▶ _AIM OF THE EXERCISE_:
Write out again, exactly, the lines below starting at the one with "4. Every reader" and ending at the one with "8. Does the".

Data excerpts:
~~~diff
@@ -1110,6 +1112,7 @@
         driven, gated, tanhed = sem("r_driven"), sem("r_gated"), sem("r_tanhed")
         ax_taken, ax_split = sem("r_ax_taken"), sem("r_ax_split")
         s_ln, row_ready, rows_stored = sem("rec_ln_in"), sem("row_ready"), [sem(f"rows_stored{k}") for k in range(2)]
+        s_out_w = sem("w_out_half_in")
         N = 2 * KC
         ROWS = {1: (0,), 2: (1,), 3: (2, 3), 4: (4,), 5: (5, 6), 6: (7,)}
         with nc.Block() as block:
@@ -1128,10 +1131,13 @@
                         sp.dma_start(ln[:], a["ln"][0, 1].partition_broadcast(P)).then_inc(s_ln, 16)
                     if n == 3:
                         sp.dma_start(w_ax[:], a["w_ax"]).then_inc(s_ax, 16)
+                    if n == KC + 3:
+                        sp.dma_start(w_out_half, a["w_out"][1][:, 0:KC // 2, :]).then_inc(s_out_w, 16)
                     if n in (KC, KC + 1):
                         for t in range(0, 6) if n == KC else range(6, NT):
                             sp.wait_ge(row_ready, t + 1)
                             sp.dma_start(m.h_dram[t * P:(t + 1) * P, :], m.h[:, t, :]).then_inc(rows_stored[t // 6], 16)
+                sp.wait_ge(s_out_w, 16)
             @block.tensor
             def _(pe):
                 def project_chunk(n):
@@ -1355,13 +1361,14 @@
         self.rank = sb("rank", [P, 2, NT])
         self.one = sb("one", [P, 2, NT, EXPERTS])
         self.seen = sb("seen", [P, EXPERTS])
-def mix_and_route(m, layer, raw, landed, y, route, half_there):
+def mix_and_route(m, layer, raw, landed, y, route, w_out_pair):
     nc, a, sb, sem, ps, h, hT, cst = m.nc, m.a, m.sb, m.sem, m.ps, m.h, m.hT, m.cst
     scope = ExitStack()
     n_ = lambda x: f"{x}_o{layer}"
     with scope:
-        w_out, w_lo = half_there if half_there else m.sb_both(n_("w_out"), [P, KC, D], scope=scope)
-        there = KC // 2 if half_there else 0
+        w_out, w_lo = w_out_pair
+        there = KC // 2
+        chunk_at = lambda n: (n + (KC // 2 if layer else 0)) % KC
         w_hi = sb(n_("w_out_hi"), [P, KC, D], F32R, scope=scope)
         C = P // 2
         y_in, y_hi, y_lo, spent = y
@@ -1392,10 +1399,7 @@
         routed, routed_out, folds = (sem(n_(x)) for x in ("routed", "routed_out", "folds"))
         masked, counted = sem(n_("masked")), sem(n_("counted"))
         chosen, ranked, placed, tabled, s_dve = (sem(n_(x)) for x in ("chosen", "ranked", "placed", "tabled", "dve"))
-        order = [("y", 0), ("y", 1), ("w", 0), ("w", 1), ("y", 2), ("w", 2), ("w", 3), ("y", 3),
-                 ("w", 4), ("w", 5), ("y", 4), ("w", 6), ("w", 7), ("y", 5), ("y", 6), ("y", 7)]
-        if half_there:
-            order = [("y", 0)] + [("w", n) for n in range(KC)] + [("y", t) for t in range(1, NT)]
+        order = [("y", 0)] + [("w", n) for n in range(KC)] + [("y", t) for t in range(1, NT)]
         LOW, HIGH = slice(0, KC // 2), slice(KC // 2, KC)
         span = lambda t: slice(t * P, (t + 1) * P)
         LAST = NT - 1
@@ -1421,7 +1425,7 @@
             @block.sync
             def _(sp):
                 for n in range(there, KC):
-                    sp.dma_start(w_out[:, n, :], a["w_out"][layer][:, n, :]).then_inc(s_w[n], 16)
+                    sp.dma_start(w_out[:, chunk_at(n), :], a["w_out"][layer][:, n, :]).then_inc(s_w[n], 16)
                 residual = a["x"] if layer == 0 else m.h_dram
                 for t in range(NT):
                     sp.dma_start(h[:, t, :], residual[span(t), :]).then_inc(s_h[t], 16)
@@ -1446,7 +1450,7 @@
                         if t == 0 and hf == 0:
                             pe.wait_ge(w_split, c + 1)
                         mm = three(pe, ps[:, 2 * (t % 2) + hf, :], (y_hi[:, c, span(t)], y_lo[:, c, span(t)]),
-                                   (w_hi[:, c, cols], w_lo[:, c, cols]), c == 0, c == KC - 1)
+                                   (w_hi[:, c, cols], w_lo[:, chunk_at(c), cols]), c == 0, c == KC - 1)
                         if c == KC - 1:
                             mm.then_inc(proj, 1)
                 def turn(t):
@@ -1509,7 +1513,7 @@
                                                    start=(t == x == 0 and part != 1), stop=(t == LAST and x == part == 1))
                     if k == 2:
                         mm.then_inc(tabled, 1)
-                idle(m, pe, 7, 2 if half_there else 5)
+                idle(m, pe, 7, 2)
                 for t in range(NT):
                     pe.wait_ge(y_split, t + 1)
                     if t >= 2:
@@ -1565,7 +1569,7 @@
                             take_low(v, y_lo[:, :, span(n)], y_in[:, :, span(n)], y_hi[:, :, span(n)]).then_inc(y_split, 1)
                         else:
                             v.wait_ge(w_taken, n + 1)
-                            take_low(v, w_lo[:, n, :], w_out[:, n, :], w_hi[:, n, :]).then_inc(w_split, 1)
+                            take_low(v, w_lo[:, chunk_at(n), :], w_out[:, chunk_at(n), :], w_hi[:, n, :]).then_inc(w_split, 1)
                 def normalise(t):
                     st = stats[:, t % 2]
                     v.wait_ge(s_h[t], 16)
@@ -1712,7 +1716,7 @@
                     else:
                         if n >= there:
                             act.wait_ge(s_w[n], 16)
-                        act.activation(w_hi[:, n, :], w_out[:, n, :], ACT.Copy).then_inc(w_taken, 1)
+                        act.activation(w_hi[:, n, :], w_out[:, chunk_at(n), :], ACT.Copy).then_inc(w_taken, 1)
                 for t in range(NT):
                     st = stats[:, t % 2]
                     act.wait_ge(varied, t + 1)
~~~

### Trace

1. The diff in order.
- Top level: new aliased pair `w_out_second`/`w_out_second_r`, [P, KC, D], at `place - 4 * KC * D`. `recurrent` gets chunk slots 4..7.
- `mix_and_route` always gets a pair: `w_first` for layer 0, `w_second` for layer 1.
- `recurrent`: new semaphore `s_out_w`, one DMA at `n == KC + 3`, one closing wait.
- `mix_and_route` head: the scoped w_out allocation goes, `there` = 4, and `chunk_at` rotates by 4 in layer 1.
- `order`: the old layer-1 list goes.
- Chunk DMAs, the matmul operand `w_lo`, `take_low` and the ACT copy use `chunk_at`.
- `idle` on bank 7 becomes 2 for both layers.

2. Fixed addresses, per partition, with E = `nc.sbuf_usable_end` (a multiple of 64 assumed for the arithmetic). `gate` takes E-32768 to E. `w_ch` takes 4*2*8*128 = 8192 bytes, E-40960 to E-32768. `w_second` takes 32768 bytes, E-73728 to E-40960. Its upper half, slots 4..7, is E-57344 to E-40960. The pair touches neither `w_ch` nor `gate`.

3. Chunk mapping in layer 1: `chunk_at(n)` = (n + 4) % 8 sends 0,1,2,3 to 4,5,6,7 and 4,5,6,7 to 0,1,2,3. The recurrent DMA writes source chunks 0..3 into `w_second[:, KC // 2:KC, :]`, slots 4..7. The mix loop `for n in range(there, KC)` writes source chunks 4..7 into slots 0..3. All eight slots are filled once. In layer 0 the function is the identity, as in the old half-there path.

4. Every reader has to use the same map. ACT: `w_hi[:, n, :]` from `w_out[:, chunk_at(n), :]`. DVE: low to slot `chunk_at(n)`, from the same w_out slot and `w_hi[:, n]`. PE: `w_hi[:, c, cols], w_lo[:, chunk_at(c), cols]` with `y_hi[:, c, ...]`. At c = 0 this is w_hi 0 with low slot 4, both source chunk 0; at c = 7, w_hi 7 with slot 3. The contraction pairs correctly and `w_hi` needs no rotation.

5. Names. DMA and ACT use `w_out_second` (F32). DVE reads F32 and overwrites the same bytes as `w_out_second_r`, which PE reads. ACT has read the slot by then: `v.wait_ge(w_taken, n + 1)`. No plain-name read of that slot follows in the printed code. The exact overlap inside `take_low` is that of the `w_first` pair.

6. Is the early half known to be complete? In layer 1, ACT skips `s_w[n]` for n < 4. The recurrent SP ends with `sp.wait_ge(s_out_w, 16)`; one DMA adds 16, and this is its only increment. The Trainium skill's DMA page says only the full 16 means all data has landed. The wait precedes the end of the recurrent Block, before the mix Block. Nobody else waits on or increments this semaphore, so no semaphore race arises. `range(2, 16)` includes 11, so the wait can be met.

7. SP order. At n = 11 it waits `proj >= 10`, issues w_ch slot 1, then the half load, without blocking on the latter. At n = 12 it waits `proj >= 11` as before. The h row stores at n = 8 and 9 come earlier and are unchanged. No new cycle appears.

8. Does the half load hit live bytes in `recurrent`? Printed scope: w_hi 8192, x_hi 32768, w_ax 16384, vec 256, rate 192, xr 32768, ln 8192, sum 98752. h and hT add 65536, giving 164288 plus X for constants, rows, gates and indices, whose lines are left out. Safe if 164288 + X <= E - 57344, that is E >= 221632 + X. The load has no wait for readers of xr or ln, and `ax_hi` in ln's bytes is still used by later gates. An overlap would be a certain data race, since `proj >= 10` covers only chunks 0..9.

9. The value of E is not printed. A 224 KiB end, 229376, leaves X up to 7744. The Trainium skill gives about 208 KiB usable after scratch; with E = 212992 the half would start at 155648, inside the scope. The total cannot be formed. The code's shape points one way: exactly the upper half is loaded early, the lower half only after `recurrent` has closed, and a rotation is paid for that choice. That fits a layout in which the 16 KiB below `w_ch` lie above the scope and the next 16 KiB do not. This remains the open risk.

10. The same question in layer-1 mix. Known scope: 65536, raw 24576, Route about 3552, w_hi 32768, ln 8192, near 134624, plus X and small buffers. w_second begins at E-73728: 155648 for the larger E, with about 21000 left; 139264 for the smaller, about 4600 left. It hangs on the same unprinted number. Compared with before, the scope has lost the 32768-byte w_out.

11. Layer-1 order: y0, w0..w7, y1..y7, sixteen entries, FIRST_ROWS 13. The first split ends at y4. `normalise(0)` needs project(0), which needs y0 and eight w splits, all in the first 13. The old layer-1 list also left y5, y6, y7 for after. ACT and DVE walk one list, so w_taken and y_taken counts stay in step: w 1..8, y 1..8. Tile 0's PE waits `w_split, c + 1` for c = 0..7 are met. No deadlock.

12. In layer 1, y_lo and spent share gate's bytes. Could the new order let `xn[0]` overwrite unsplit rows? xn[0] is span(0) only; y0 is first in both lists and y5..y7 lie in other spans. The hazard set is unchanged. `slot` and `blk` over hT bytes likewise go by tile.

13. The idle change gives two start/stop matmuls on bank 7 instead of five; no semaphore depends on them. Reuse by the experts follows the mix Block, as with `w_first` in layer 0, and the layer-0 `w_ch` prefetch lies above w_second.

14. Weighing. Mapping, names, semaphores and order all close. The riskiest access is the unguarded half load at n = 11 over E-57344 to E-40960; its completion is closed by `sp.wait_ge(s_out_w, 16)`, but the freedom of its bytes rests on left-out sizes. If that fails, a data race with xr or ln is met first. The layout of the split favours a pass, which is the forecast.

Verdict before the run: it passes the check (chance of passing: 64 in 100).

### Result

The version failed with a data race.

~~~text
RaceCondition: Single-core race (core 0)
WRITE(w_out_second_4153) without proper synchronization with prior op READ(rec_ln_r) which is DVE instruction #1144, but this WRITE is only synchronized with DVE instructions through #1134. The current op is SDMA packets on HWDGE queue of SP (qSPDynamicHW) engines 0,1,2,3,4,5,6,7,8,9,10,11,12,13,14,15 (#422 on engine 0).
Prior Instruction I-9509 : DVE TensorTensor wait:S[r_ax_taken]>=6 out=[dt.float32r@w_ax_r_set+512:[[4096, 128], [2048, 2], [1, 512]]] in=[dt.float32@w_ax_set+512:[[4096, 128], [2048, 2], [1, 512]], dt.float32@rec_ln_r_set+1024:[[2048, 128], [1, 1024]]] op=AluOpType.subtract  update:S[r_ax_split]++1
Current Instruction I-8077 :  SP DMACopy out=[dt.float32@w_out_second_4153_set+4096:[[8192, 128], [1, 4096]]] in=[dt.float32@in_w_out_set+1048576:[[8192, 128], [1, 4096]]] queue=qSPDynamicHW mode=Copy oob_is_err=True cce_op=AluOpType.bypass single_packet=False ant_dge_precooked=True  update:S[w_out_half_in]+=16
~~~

▶ _RESULT OF THE EXERCISE_:
4. Every reader has to use the same map. ACT: `w_hi[:, n, :]` from `w_out[:, chunk_at(n), :]`. DVE: low to slot `chunk_at(n)`, from the same w_out slot and `w_hi[:, n]`. PE: `w_hi[:, c, cols], w_lo[:, chunk_at(c), cols]` with `y_hi[:, c, ...]`. At c = 0 this is w_hi 0 with low slot 4, both source chunk 0; at c = 7, w_hi 7 with slot 3. The contraction pairs correctly and `w_hi` needs no rotation.

5. Names. DMA and ACT use `w_out_second` (F32). DVE reads F32 and overwrites the same bytes as `w_out_second_r`, which PE reads. ACT has read the slot by then: `v.wait_ge(w_taken, n + 1)`. No plain-name read of that slot follows in the printed code. The exact overlap inside `take_low` is that of the `w_first` pair.

6. Is the early half known to be complete? In layer 1, ACT skips `s_w[n]` for n < 4. The recurrent SP ends with `sp.wait_ge(s_out_w, 16)`; one DMA adds 16, and this is its only increment. The Trainium skill's DMA page says only the full 16 means all data has landed. The wait precedes the end of the recurrent Block, before the mix Block. Nobody else waits on or increments this semaphore, so no semaphore race arises. `range(2, 16)` includes 11, so the wait can be met.

7. SP order. At n = 11 it waits `proj >= 10`, issues w_ch slot 1, then the half load, without blocking on the latter. At n = 12 it waits `proj >= 11` as before. The h row stores at n = 8 and 9 come earlier and are unchanged. No new cycle appears.

8. Does the half load hit live bytes in `recurrent`? Printed scope: w_hi 8192, x_hi 32768, w_ax 16384, vec 256, rate 192, xr 32768, ln 8192, sum 98752. h and hT add 65536, giving 164288 plus X for constants, rows, gates and indices, whose lines are left out. Safe if 164288 + X <= E - 57344, that is E >= 221632 + X. The load has no wait for readers of xr or ln, and `ax_hi` in ln's bytes is still used by later gates. An overlap would be a certain data race, since `proj >= 10` covers only chunks 0..9.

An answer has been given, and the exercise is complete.